[Saved data entries]
● ● ●
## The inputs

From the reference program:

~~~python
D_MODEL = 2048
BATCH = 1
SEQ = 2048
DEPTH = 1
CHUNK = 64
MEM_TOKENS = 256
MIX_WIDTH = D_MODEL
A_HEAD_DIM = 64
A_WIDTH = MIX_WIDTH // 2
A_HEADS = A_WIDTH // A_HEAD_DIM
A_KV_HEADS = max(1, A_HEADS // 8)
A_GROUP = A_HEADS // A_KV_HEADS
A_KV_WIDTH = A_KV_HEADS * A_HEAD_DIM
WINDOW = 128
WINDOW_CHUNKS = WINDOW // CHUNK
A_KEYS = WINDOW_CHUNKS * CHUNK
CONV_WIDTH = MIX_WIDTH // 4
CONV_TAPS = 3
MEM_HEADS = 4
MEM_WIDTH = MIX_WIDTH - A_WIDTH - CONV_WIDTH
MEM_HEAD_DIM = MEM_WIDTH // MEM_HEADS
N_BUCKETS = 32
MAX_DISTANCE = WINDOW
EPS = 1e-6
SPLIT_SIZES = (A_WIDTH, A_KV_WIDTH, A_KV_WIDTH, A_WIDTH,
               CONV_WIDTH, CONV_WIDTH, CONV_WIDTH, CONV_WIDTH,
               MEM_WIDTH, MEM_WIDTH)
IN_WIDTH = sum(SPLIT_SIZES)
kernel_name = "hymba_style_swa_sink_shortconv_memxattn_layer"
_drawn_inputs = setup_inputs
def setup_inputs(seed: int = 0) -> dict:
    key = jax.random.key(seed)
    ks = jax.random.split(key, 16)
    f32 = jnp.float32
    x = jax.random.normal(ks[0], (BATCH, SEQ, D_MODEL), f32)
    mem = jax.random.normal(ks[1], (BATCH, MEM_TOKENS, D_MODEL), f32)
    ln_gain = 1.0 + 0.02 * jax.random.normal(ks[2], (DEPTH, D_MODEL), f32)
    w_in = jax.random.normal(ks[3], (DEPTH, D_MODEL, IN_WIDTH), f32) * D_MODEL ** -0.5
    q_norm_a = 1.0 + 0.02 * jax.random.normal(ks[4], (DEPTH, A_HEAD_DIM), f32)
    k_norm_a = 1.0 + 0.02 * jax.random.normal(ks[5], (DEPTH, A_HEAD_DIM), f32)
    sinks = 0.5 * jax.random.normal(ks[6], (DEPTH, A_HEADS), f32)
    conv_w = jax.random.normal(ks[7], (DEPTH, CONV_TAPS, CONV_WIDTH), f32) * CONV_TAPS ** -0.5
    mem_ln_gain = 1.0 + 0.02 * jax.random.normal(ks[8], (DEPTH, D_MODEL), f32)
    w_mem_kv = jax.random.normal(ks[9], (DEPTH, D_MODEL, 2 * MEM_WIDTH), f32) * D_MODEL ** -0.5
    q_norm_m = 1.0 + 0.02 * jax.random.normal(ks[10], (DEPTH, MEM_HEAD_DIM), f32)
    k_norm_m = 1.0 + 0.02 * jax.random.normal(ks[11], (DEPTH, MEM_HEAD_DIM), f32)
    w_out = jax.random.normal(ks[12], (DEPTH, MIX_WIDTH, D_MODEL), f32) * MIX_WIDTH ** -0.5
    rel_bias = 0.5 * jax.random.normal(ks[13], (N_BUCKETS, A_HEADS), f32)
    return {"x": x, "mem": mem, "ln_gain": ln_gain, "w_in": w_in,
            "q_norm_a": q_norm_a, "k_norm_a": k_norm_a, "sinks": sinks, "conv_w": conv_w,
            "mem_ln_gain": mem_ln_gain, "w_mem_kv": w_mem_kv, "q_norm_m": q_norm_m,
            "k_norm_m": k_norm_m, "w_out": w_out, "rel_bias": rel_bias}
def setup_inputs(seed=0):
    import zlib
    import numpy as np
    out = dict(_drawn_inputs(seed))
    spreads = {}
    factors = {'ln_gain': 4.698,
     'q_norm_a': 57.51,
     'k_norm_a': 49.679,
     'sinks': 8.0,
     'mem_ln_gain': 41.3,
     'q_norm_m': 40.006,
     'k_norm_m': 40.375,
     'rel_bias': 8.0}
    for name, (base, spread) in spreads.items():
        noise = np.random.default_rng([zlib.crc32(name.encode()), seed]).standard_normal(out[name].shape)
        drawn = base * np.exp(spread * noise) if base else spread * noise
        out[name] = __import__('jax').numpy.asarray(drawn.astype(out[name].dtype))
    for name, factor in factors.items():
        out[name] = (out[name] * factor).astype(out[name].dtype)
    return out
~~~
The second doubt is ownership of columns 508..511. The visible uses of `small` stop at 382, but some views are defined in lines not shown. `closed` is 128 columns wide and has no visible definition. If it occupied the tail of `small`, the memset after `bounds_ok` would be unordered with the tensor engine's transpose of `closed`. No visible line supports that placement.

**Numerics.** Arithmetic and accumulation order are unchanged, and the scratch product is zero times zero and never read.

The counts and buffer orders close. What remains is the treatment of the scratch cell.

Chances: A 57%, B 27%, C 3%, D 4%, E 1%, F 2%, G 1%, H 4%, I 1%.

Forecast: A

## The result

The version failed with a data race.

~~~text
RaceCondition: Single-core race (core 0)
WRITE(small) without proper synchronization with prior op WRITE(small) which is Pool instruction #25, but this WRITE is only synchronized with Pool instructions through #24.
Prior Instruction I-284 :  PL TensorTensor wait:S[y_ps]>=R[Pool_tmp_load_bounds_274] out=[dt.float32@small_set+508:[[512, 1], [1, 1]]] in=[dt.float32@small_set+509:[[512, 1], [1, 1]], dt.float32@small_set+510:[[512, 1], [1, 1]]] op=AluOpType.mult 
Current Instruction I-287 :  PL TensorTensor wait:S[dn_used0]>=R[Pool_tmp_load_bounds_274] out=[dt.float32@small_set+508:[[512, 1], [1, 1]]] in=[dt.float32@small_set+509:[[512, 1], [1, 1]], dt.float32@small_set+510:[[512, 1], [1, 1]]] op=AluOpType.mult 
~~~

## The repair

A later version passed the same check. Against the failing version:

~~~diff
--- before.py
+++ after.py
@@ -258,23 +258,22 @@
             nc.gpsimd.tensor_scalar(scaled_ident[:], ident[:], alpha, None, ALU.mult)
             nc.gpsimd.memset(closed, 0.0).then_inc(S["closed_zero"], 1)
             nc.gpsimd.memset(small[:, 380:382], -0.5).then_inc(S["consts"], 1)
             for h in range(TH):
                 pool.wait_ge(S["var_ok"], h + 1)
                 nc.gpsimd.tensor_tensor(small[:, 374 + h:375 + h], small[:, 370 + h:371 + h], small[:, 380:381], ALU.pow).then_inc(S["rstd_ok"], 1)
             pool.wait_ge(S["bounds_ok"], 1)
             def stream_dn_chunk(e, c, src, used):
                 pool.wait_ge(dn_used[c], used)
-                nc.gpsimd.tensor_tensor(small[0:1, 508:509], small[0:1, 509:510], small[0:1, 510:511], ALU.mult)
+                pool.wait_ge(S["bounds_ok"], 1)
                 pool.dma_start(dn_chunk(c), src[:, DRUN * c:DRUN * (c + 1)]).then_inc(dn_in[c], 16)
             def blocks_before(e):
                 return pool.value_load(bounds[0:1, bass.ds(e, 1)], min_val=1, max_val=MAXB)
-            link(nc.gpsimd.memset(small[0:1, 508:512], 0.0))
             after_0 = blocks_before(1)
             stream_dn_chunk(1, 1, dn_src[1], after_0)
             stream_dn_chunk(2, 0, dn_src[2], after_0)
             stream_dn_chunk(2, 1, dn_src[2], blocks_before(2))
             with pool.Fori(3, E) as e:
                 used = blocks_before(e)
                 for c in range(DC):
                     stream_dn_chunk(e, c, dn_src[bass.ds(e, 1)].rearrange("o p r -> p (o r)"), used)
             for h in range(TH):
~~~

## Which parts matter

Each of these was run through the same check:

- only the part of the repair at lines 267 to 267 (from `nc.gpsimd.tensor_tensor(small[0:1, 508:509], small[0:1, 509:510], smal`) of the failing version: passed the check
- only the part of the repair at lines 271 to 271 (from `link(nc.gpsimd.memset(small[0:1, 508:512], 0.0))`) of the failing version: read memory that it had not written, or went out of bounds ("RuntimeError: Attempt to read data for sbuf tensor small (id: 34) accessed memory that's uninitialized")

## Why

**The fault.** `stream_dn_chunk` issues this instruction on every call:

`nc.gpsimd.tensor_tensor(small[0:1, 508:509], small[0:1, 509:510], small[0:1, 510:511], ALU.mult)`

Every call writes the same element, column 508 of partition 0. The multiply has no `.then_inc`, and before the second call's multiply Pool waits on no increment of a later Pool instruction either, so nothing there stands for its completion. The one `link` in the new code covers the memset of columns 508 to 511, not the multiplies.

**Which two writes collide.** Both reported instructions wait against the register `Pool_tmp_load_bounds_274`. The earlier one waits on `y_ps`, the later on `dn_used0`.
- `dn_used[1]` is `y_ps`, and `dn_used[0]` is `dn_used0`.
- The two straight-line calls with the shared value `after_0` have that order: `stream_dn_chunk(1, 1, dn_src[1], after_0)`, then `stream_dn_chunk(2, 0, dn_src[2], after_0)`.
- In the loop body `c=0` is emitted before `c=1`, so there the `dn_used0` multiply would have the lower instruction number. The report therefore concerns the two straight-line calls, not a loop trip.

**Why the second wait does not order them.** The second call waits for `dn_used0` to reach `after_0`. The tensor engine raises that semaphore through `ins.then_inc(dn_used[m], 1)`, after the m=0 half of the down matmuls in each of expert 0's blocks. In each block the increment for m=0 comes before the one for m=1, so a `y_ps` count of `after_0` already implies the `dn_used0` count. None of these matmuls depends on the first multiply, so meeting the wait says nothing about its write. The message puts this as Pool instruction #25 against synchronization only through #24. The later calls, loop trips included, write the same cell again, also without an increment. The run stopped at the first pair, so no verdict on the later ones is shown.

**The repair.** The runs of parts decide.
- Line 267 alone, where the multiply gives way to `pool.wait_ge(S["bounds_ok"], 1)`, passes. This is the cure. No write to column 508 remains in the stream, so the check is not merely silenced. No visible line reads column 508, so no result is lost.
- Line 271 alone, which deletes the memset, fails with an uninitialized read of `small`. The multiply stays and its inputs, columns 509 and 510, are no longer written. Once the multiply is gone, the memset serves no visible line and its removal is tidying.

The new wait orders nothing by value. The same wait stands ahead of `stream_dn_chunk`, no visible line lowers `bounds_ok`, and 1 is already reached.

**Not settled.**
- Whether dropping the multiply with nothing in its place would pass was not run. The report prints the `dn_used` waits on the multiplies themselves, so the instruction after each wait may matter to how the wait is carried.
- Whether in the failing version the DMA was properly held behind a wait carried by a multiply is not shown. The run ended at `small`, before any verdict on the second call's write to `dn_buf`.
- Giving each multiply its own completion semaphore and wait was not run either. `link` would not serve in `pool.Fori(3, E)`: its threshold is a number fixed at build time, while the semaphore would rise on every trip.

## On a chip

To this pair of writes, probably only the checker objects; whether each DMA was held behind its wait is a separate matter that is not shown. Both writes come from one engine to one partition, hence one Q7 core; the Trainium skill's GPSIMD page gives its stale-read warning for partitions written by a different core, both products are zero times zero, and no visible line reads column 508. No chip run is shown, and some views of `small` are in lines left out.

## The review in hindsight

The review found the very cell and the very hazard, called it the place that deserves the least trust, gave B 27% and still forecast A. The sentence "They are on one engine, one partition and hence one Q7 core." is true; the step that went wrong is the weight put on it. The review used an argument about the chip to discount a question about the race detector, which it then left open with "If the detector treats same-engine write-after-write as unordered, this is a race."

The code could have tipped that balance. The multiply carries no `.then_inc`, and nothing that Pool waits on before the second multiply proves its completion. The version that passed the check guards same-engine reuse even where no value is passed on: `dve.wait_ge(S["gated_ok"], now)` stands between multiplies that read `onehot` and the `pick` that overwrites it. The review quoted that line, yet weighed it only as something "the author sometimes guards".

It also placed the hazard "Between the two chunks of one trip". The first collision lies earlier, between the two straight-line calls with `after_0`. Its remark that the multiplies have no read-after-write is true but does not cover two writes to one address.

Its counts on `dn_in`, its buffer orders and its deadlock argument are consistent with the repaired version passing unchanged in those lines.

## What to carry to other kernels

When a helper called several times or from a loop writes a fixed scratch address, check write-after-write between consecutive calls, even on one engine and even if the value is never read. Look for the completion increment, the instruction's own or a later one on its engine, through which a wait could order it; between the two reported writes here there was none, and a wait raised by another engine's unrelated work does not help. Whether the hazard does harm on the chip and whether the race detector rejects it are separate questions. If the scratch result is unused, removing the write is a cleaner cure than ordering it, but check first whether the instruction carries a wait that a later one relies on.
● ● ●
» Required work
Pull every line containing "Both" out of the entries.

» Problem solution
**Which two writes collide.** Both reported instructions wait against the register `Pool_tmp_load_bounds_274`. The earlier one waits on `y_ps`, the later on `dn_used0`.
To this pair of writes, probably only the checker objects; whether each DMA was held behind its wait is a separate matter that is not shown. Both writes come from one engine to one partition, hence one Q7 core; the Trainium skill's GPSIMD page gives its stale-read warning for partitions written by a different core, both products are zero times zero, and no visible line reads column 508. No chip run is shown, and some views of `small` are in lines left out.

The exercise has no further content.